**Directions:** Write out the full listing below exactly as given.

────

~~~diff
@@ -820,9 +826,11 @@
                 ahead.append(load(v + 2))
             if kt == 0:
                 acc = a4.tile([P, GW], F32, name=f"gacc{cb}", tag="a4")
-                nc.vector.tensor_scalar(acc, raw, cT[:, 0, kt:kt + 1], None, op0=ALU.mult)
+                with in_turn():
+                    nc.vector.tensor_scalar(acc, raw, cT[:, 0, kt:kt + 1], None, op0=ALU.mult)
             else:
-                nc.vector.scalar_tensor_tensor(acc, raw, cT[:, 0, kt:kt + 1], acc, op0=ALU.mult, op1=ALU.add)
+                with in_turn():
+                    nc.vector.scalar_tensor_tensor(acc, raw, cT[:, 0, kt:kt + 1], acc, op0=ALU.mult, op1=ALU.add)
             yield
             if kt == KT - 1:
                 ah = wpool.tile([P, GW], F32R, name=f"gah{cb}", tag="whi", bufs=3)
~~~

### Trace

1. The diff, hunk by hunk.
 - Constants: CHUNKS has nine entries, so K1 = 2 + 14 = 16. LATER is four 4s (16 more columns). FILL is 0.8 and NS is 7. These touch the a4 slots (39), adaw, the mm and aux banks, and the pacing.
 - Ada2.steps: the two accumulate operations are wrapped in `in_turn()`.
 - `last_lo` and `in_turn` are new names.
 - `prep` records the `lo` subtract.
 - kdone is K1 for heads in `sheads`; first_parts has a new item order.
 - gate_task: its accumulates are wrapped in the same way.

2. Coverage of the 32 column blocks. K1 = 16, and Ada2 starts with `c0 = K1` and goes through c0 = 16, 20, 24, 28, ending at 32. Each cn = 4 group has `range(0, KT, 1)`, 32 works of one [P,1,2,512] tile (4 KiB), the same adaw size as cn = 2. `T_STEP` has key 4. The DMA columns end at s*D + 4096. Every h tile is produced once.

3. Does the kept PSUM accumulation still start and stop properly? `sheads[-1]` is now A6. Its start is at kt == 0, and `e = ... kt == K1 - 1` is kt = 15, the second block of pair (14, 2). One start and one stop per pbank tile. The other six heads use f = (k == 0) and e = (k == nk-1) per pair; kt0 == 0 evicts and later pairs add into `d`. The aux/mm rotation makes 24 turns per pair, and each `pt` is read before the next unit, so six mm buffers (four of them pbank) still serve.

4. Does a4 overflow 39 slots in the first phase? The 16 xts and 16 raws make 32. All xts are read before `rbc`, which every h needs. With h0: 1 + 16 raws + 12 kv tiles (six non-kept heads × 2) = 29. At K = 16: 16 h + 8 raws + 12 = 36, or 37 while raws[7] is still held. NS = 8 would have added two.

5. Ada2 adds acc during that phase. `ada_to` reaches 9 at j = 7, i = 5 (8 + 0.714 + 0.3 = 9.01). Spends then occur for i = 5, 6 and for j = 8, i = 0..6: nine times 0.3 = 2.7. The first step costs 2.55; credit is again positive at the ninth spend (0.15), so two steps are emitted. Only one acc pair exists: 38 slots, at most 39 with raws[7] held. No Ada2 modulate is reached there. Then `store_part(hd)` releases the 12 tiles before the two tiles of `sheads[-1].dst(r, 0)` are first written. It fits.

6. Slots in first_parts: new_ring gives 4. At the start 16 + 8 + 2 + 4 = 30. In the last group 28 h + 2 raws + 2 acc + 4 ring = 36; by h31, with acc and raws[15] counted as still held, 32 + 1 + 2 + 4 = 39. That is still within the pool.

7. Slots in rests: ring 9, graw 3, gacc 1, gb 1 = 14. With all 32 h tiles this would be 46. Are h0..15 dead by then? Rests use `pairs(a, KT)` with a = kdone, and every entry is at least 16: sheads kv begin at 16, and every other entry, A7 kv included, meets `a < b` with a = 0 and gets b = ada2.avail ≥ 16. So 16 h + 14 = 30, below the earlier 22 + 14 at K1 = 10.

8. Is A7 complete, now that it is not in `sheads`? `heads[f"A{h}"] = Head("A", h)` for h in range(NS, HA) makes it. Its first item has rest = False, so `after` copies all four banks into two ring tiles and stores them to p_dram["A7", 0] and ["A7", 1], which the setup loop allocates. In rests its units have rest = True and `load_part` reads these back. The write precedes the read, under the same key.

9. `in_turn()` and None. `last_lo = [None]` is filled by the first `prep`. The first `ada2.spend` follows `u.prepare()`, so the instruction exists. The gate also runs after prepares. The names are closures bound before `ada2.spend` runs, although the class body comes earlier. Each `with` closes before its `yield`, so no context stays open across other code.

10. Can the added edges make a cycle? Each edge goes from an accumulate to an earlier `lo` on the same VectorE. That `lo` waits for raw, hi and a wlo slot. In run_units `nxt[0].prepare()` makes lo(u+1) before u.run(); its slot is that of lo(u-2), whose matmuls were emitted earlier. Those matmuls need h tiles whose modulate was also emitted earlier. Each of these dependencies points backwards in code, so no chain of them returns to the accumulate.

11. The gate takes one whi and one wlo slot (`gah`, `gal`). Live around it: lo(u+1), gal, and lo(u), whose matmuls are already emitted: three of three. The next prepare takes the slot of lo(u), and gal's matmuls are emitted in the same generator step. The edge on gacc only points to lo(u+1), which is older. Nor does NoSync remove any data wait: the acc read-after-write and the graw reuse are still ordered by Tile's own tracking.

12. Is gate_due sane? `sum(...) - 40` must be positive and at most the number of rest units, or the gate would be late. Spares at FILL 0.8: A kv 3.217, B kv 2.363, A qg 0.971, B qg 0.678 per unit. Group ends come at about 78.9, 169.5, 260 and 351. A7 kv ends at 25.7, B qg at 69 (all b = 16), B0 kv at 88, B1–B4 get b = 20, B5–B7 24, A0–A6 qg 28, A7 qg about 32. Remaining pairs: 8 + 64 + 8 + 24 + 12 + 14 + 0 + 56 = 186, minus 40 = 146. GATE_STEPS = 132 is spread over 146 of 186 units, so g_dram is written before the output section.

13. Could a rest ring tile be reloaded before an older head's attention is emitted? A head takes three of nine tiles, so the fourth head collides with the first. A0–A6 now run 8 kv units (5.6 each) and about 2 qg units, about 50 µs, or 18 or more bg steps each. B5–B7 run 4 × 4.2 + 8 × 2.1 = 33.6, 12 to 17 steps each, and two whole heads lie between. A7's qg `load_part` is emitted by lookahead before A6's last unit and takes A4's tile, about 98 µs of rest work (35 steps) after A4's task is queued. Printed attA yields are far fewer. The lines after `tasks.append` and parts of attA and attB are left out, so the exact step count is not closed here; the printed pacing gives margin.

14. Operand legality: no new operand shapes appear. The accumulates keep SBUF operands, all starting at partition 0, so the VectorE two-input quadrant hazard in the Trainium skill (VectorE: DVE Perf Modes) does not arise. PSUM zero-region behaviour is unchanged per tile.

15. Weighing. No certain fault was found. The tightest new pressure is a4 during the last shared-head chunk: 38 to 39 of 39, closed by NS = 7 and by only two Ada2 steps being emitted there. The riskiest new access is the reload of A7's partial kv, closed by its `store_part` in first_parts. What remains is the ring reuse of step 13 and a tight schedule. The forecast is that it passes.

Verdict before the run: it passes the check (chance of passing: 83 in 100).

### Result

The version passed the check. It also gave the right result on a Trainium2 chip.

────

**Your solution:**
~~~diff
@@ -820,9 +826,11 @@
                 ahead.append(load(v + 2))
             if kt == 0:
                 acc = a4.tile([P, GW], F32, name=f"gacc{cb}", tag="a4")
-                nc.vector.tensor_scalar(acc, raw, cT[:, 0, kt:kt + 1], None, op0=ALU.mult)
+                with in_turn():
+                    nc.vector.tensor_scalar(acc, raw, cT[:, 0, kt:kt + 1], None, op0=ALU.mult)
             else:
-                nc.vector.scalar_tensor_tensor(acc, raw, cT[:, 0, kt:kt + 1], acc, op0=ALU.mult, op1=ALU.add)
+                with in_turn():
+                    nc.vector.scalar_tensor_tensor(acc, raw, cT[:, 0, kt:kt + 1], acc, op0=ALU.mult, op1=ALU.add)
             yield
             if kt == KT - 1:
                 ah = wpool.tile([P, GW], F32R, name=f"gah{cb}", tag="whi", bufs=3)
~~~

### Trace

1. The diff, hunk by hunk.
 - Constants: CHUNKS has nine entries, so K1 = 2 + 14 = 16. LATER is four 4s (16 more columns). FILL is 0.8 and NS is 7. These touch the a4 slots (39), adaw, the mm and aux banks, and the pacing.
 - Ada2.steps: the two accumulate operations are wrapped in `in_turn()`.
 - `last_lo` and `in_turn` are new names.
 - `prep` records the `lo` subtract.
 - kdone is K1 for heads in `sheads`; first_parts has a new item order.
 - gate_task: its accumulates are wrapped in the same way.

2. Coverage of the 32 column blocks. K1 = 16, and Ada2 starts with `c0 = K1` and goes through c0 = 16, 20, 24, 28, ending at 32. Each cn = 4 group has `range(0, KT, 1)`, 32 works of one [P,1,2,512] tile (4 KiB), the same adaw size as cn = 2. `T_STEP` has key 4. The DMA columns end at s*D + 4096. Every h tile is produced once.

3. Does the kept PSUM accumulation still start and stop properly? `sheads[-1]` is now A6. Its start is at kt == 0, and `e = ... kt == K1 - 1` is kt = 15, the second block of pair (14, 2). One start and one stop per pbank tile. The other six heads use f = (k == 0) and e = (k == nk-1) per pair; kt0 == 0 evicts and later pairs add into `d`. The aux/mm rotation makes 24 turns per pair, and each `pt` is read before the next unit, so six mm buffers (four of them pbank) still serve.

4. Does a4 overflow 39 slots in the first phase? The 16 xts and 16 raws make 32. All xts are read before `rbc`, which every h needs. With h0: 1 + 16 raws + 12 kv tiles (six non-kept heads × 2) = 29. At K = 16: 16 h + 8 raws + 12 = 36, or 37 while raws[7] is still held. NS = 8 would have added two.

5. Ada2 adds acc during that phase. `ada_to` reaches 9 at j = 7, i = 5 (8 + 0.714 + 0.3 = 9.01). Spends then occur for i = 5, 6 and for j = 8, i = 0..6: nine times 0.3 = 2.7. The first step costs 2.55; credit is again positive at the ninth spend (0.15), so two steps are emitted. Only one acc pair exists: 38 slots, at most 39 with raws[7] held. No Ada2 modulate is reached there. Then `store_part(hd)` releases the 12 tiles before the two tiles of `sheads[-1].dst(r, 0)` are first written. It fits.

6. Slots in first_parts: new_ring gives 4. At the start 16 + 8 + 2 + 4 = 30. In the last group 28 h + 2 raws + 2 acc + 4 ring = 36; by h31, with acc and raws[15] counted as still held, 32 + 1 + 2 + 4 = 39. That is still within the pool.

7. Slots in rests: ring 9, graw 3, gacc 1, gb 1 = 14. With all 32 h tiles this would be 46. Are h0..15 dead by then? Rests use `pairs(a, KT)` with a = kdone, and every entry is at least 16: sheads kv begin at 16, and every other entry, A7 kv included, meets `a < b` with a = 0 and gets b = ada2.avail ≥ 16. So 16 h + 14 = 30, below the earlier 22 + 14 at K1 = 10.

8. Is A7 complete, now that it is not in `sheads`? `heads[f"A{h}"] = Head("A", h)` for h in range(NS, HA) makes it. Its first item has rest = False, so `after` copies all four banks into two ring tiles and stores them to p_dram["A7", 0] and ["A7", 1], which the setup loop allocates. In rests its units have rest = True and `load_part` reads these back. The write precedes the read, under the same key.

9. `in_turn()` and None. `last_lo = [None]` is filled by the first `prep`. The first `ada2.spend` follows `u.prepare()`, so the instruction exists. The gate also runs after prepares. The names are closures bound before `ada2.spend` runs, although the class body comes earlier. Each `with` closes before its `yield`, so no context stays open across other code.

10. Can the added edges make a cycle? Each edge goes from an accumulate to an earlier `lo` on the same VectorE. That `lo` waits for raw, hi and a wlo slot. In run_units `nxt[0].prepare()` makes lo(u+1) before u.run(); its slot is that of lo(u-2), whose matmuls were emitted earlier. Those matmuls need h tiles whose modulate was also emitted earlier. Each of these dependencies points backwards in code, so no chain of them returns to the accumulate.

11. The gate takes one whi and one wlo slot (`gah`, `gal`). Live around it: lo(u+1), gal, and lo(u), whose matmuls are already emitted: three of three. The next prepare takes the slot of lo(u), and gal's matmuls are emitted in the same generator step. The edge on gacc only points to lo(u+1), which is older. Nor does NoSync remove any data wait: the acc read-after-write and the graw reuse are still ordered by Tile's own tracking.

12. Is gate_due sane? `sum(...) - 40` must be positive and at most the number of rest units, or the gate would be late. Spares at FILL 0.8: A kv 3.217, B kv 2.363, A qg 0.971, B qg 0.678 per unit. Group ends come at about 78.9, 169.5, 260 and 351. A7 kv ends at 25.7, B qg at 69 (all b = 16), B0 kv at 88, B1–B4 get b = 20, B5–B7 24, A0–A6 qg 28, A7 qg about 32. Remaining pairs: 8 + 64 + 8 + 24 + 12 + 14 + 0 + 56 = 186, minus 40 = 146. GATE_STEPS = 132 is spread over 146 of 186 units, so g_dram is written before the output section.

13. Could a rest ring tile be reloaded before an older head's attention is emitted? A head takes three of nine tiles, so the fourth head collides with the first. A0–A6 now run 8 kv units (5.6 each) and about 2 qg units, about 50 µs, or 18 or more bg steps each. B5–B7 run 4 × 4.2 + 8 × 2.1 = 33.6, 12 to 17 steps each, and two whole heads lie between. A7's qg `load_part` is emitted by lookahead before A6's last unit and takes A4's tile, about 98 µs of rest work (35 steps) after A4's task is queued. Printed attA yields are far fewer. The lines after `tasks.append` and parts of attA and attB are left out, so the exact step count is not closed here; the printed pacing gives margin.

14. Operand legality: no new operand shapes appear. The accumulates keep SBUF operands, all starting at partition 0, so the VectorE two-input quadrant hazard in the Trainium skill (VectorE: DVE Perf Modes) does not arise. PSUM zero-region behaviour is unchanged per tile.

15. Weighing. No certain fault was found. The tightest new pressure is a4 during the last shared-head chunk: 38 to 39 of 39, closed by NS = 7 and by only two Ada2 steps being emitted there. The riskiest new access is the reload of A7's partial kv, closed by its `store_part` in first_parts. What remains is the ring reuse of step 13 and a tight schedule. The forecast is that it passes.

Verdict before the run: it passes the check (chance of passing: 83 in 100).

### Result

The version passed the check. It also gave the right result on a Trainium2 chip.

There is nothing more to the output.